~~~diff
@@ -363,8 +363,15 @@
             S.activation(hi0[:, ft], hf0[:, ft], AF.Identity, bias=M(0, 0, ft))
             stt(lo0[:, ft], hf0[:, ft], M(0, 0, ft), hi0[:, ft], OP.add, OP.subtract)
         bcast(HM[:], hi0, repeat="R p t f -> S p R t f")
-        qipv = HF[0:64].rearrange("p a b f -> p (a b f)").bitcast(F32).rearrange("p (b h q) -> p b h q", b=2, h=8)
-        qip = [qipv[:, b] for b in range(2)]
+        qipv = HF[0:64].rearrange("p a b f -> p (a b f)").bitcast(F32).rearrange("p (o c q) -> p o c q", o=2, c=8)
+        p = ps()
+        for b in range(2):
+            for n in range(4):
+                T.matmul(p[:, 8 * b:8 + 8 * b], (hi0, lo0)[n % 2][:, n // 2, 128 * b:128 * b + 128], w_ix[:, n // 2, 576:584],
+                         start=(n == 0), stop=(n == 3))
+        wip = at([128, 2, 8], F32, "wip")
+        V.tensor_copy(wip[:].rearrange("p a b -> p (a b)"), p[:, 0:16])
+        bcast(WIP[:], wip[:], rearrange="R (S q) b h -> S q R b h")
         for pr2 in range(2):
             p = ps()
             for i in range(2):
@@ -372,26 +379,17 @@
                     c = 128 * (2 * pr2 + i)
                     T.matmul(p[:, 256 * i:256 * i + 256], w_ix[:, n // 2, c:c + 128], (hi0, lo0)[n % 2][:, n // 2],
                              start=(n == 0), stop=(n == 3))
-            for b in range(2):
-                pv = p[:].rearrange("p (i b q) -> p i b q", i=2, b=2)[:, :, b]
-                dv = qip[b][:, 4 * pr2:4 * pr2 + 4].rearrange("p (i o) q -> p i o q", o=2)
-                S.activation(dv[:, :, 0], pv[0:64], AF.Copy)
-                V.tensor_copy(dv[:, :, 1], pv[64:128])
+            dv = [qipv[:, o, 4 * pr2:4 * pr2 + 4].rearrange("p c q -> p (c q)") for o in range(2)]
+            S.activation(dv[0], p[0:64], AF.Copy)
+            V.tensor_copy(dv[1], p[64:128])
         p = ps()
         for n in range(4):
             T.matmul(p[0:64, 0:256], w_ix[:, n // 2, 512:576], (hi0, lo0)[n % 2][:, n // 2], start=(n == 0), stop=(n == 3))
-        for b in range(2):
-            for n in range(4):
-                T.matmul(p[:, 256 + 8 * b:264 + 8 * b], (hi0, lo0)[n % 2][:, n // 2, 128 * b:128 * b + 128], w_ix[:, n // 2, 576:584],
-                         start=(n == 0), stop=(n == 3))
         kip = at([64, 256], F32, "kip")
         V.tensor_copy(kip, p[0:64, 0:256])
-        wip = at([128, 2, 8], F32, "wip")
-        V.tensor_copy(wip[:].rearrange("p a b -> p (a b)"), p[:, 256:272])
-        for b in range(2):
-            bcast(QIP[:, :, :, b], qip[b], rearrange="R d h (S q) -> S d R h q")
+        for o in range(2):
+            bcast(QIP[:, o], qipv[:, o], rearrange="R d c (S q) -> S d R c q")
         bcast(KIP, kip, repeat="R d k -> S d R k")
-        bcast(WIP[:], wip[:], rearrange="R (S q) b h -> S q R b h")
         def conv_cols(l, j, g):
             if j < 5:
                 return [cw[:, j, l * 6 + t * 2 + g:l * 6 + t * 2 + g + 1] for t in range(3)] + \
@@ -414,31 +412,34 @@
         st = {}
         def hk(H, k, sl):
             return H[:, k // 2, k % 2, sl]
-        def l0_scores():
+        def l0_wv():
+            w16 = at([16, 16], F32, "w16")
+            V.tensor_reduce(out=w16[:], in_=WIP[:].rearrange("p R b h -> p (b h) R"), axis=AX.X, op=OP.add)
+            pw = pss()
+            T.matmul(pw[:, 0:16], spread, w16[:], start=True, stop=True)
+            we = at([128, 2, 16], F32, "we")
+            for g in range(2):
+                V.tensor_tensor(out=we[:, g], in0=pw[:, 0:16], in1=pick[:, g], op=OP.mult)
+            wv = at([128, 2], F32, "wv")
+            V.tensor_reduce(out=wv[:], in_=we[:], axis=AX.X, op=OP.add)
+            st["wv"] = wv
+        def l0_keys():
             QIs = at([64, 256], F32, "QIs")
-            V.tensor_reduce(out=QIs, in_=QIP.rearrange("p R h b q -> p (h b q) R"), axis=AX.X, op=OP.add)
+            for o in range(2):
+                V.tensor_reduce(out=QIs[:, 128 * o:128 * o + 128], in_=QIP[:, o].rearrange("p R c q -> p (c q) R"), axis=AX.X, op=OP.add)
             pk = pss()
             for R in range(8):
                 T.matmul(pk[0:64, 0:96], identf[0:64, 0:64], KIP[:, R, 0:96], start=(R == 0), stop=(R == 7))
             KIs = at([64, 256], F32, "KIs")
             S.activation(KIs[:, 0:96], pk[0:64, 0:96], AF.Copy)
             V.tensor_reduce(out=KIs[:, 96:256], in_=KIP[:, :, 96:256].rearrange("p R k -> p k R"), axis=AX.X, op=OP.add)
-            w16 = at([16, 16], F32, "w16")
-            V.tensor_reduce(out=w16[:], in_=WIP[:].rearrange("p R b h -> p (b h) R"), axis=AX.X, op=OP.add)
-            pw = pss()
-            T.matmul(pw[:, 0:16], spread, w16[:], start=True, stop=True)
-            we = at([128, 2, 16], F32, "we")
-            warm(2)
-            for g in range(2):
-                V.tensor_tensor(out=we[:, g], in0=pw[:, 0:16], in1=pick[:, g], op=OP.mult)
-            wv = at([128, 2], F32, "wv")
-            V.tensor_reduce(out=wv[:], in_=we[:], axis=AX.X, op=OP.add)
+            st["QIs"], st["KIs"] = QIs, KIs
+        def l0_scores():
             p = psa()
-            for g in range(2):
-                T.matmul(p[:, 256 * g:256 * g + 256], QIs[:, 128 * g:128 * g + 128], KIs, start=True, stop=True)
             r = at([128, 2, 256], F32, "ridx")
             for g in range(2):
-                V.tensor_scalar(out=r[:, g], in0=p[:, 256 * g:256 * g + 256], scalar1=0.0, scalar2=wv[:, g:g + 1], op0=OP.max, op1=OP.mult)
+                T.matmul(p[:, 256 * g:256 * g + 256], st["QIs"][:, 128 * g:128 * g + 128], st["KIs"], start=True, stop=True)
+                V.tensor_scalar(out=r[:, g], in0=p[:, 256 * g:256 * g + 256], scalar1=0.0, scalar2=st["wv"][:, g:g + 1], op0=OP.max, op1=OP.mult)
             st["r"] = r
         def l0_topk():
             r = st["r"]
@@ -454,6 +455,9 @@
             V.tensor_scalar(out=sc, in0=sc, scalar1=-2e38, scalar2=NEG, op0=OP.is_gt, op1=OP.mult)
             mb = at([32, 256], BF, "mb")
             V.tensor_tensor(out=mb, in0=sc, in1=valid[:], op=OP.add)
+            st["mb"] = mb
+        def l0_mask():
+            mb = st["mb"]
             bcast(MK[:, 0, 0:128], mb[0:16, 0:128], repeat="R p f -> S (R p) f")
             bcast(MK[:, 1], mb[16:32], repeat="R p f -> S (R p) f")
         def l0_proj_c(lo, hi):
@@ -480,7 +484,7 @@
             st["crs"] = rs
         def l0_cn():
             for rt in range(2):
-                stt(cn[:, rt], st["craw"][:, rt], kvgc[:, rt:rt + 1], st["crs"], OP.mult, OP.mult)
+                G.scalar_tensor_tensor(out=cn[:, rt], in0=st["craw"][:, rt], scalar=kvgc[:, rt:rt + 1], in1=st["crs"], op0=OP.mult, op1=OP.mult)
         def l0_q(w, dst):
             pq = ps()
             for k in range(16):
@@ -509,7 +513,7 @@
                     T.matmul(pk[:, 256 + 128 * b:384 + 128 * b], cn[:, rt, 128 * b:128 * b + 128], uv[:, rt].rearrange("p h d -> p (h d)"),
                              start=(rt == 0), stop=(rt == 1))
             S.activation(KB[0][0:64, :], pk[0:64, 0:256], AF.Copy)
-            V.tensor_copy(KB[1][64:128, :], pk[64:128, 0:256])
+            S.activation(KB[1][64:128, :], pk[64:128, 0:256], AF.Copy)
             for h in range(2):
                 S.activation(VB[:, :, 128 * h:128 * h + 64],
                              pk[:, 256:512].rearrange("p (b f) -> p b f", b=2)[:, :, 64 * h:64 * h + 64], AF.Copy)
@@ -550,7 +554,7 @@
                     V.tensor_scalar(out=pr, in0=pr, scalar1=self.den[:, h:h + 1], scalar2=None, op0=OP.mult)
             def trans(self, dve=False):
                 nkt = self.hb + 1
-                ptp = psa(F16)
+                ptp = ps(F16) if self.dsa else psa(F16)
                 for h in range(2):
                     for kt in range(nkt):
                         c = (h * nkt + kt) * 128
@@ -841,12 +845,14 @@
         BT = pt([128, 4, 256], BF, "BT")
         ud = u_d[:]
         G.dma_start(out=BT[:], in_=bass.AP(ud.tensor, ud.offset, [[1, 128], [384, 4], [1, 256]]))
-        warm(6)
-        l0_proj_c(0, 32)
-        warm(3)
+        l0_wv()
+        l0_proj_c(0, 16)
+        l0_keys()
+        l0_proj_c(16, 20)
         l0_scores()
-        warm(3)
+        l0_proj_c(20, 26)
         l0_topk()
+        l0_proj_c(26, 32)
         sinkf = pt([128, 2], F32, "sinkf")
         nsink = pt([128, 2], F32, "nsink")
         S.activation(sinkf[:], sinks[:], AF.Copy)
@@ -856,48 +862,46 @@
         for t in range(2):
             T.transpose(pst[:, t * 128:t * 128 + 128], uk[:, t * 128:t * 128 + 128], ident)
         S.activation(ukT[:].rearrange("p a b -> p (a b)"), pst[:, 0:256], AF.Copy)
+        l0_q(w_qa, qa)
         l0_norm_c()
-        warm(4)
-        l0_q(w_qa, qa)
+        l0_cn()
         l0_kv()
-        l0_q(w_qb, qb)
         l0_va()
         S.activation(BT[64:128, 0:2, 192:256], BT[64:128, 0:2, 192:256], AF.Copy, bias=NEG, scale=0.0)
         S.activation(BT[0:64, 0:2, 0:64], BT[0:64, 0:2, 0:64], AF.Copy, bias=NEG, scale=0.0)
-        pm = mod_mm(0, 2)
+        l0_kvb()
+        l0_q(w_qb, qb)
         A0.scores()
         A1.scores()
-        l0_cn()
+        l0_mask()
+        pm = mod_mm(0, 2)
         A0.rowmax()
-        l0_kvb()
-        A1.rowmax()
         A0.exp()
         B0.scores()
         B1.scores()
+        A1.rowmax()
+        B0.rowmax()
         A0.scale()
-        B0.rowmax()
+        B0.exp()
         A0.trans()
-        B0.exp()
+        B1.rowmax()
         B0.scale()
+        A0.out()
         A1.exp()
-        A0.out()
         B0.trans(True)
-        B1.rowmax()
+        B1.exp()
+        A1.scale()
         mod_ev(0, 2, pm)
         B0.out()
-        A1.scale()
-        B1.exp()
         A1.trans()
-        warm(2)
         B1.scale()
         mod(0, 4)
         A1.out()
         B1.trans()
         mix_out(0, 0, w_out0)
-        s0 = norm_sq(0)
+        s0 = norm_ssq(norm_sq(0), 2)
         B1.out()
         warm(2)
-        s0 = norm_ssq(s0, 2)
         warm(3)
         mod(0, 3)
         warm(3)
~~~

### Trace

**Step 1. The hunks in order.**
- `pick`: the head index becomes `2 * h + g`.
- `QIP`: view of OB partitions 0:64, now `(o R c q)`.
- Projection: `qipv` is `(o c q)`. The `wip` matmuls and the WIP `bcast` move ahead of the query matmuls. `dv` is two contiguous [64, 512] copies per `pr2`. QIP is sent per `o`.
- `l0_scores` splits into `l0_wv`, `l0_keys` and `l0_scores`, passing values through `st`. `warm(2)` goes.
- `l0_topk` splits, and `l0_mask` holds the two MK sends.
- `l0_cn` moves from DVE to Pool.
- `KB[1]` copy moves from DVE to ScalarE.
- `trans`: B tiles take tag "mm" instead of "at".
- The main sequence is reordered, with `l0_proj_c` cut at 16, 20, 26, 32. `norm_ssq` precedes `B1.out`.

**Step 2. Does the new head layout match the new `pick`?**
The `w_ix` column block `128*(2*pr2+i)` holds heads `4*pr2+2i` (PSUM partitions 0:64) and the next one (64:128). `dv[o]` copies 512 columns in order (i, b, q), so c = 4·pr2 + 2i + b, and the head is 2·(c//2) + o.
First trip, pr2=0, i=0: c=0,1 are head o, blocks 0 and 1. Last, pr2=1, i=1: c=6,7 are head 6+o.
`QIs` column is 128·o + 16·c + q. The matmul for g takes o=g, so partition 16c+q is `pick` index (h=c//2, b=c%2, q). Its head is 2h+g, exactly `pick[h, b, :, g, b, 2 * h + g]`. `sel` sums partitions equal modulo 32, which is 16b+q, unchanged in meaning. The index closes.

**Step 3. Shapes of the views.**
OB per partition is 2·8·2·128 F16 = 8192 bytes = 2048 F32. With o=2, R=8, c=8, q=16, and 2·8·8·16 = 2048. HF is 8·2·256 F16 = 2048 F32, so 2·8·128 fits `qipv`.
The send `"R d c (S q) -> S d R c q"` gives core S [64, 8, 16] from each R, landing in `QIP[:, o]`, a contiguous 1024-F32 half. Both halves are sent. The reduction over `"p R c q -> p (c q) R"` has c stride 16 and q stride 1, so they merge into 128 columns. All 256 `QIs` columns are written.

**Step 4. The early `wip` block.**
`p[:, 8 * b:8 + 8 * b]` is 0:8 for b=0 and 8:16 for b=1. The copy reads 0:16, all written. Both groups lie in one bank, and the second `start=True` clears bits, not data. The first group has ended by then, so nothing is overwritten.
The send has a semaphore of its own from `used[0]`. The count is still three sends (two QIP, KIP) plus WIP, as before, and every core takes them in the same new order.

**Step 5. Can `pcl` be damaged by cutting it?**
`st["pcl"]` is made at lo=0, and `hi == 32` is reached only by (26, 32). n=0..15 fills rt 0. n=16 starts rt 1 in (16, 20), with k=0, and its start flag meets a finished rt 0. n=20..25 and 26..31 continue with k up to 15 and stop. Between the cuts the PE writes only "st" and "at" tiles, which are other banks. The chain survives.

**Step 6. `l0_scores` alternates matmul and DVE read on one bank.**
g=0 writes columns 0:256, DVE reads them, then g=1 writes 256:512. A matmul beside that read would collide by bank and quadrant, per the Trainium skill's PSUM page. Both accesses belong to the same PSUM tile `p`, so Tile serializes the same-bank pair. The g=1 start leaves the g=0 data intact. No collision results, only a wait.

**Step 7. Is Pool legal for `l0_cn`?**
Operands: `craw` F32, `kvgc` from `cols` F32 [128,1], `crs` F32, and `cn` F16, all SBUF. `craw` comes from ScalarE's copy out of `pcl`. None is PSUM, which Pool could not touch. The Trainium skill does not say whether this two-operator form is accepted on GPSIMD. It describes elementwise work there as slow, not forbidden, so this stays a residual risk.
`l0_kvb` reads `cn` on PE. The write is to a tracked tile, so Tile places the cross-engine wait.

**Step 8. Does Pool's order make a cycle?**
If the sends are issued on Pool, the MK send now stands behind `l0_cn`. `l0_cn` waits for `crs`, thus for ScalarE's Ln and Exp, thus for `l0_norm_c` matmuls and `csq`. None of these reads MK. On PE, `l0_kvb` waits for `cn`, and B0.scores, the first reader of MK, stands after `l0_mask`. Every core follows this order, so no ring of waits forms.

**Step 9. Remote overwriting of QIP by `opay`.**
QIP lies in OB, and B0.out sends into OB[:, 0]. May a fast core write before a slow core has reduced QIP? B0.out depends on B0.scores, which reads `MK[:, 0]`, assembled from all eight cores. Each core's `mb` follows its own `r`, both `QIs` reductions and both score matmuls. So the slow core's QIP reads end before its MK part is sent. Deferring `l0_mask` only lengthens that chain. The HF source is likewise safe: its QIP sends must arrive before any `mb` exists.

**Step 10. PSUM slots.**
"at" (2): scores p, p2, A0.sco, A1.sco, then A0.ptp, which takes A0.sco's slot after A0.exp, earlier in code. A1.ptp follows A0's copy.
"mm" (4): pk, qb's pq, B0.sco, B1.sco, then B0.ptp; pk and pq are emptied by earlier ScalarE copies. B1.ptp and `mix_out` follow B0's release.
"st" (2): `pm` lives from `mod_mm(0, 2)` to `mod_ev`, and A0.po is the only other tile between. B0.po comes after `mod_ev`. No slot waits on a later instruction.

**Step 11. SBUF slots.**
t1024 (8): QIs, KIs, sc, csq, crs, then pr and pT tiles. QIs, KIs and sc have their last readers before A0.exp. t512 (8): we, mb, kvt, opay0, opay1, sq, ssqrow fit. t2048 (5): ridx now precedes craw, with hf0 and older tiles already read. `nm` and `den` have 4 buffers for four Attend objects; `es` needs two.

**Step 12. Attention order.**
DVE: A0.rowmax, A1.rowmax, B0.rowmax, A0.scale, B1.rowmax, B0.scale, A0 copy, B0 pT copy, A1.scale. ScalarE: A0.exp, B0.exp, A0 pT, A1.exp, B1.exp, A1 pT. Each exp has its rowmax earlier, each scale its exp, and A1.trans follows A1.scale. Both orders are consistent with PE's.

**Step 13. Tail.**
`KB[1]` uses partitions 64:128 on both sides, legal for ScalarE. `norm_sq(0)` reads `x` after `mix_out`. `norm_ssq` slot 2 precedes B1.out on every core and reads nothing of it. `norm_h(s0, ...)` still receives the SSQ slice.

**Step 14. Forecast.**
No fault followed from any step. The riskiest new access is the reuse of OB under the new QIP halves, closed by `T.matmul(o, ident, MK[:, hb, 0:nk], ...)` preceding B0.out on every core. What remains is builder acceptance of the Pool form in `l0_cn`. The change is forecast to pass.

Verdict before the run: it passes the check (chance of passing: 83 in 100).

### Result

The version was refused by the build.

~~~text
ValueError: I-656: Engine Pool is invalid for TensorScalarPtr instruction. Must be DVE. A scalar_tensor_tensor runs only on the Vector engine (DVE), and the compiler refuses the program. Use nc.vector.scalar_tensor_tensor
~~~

[WHAT IS REQUIRED]: Please give only the number of lines above that contain the word "them".

[ANSWER SPACE]: 2